**The task**
The line containing "0], OP.subtract, OP.mult)" and every line after it, through the end of the records below: repeat them exactly, nothing more.

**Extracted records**
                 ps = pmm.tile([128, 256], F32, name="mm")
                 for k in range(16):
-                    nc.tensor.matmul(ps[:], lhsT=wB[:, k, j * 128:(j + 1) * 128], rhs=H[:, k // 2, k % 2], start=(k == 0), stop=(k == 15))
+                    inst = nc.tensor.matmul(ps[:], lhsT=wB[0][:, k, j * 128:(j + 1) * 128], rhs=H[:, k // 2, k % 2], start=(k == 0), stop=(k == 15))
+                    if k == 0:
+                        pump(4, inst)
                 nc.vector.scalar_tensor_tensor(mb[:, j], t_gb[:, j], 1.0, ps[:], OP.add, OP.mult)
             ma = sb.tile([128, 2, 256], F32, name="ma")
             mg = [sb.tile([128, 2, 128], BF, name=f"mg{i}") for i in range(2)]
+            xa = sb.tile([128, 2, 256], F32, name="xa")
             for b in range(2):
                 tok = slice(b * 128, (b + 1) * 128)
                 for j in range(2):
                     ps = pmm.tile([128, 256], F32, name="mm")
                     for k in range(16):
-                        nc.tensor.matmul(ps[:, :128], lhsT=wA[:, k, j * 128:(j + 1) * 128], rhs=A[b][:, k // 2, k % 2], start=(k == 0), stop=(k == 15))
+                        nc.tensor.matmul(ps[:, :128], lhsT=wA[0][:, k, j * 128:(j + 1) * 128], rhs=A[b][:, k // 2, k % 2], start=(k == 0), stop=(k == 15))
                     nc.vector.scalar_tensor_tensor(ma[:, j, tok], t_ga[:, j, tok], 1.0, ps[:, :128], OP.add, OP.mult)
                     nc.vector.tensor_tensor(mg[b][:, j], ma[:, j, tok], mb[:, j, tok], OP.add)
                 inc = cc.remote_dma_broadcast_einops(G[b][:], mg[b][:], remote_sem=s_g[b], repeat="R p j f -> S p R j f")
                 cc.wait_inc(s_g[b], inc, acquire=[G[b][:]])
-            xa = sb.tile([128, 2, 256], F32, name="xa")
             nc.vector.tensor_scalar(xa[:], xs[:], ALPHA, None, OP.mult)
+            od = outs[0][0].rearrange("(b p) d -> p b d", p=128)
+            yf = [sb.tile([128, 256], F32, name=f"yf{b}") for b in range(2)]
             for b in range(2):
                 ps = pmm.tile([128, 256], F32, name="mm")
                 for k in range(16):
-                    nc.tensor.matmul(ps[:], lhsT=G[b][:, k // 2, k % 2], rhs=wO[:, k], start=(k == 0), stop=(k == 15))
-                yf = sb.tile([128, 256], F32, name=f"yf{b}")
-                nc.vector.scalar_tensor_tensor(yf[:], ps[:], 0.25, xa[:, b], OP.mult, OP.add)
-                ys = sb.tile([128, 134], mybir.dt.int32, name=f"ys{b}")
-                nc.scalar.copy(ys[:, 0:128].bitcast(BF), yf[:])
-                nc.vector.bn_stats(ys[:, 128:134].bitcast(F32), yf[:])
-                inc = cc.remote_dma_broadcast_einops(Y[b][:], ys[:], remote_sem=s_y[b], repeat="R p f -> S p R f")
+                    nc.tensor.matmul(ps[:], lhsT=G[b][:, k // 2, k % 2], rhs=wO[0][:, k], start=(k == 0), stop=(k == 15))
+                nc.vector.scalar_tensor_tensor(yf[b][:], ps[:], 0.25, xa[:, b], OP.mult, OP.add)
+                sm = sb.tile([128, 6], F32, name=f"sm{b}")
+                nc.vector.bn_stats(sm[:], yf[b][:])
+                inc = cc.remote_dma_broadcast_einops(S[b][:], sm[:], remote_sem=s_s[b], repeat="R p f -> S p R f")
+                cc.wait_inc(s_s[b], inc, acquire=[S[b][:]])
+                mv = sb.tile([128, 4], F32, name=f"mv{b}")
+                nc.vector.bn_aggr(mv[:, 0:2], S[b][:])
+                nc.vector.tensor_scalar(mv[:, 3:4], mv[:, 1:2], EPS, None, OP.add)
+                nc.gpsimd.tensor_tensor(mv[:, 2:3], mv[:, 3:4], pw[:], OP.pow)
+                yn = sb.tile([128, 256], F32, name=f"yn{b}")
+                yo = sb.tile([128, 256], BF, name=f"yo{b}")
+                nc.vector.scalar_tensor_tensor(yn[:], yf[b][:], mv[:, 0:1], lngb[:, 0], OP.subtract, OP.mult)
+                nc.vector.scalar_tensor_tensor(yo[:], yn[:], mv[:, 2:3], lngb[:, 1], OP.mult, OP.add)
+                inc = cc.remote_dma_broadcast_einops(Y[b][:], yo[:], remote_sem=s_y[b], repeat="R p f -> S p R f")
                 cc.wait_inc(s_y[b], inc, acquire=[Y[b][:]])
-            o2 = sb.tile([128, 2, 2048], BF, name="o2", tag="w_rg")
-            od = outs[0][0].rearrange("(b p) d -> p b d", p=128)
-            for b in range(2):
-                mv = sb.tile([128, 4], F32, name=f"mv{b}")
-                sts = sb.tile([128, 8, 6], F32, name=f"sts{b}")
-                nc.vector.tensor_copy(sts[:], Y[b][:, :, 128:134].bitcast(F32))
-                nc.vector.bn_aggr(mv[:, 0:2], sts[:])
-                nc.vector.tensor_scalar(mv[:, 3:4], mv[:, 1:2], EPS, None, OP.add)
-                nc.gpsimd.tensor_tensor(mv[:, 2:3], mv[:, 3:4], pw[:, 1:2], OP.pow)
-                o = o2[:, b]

**Solved exercise**
+                nc.vector.scalar_tensor_tensor(yn[:], yf[b][:], mv[:, 0:1], lngb[:, 0], OP.subtract, OP.mult)
+                nc.vector.scalar_tensor_tensor(yo[:], yn[:], mv[:, 2:3], lngb[:, 1], OP.mult, OP.add)
+                inc = cc.remote_dma_broadcast_einops(Y[b][:], yo[:], remote_sem=s_y[b], repeat="R p f -> S p R f")
                 cc.wait_inc(s_y[b], inc, acquire=[Y[b][:]])
-            o2 = sb.tile([128, 2, 2048], BF, name="o2", tag="w_rg")
-            od = outs[0][0].rearrange("(b p) d -> p b d", p=128)
-            for b in range(2):
-                mv = sb.tile([128, 4], F32, name=f"mv{b}")
-                sts = sb.tile([128, 8, 6], F32, name=f"sts{b}")
-                nc.vector.tensor_copy(sts[:], Y[b][:, :, 128:134].bitcast(F32))
-                nc.vector.bn_aggr(mv[:, 0:2], sts[:])
-                nc.vector.tensor_scalar(mv[:, 3:4], mv[:, 1:2], EPS, None, OP.add)
-                nc.gpsimd.tensor_tensor(mv[:, 2:3], mv[:, 3:4], pw[:, 1:2], OP.pow)
-                o = o2[:, b]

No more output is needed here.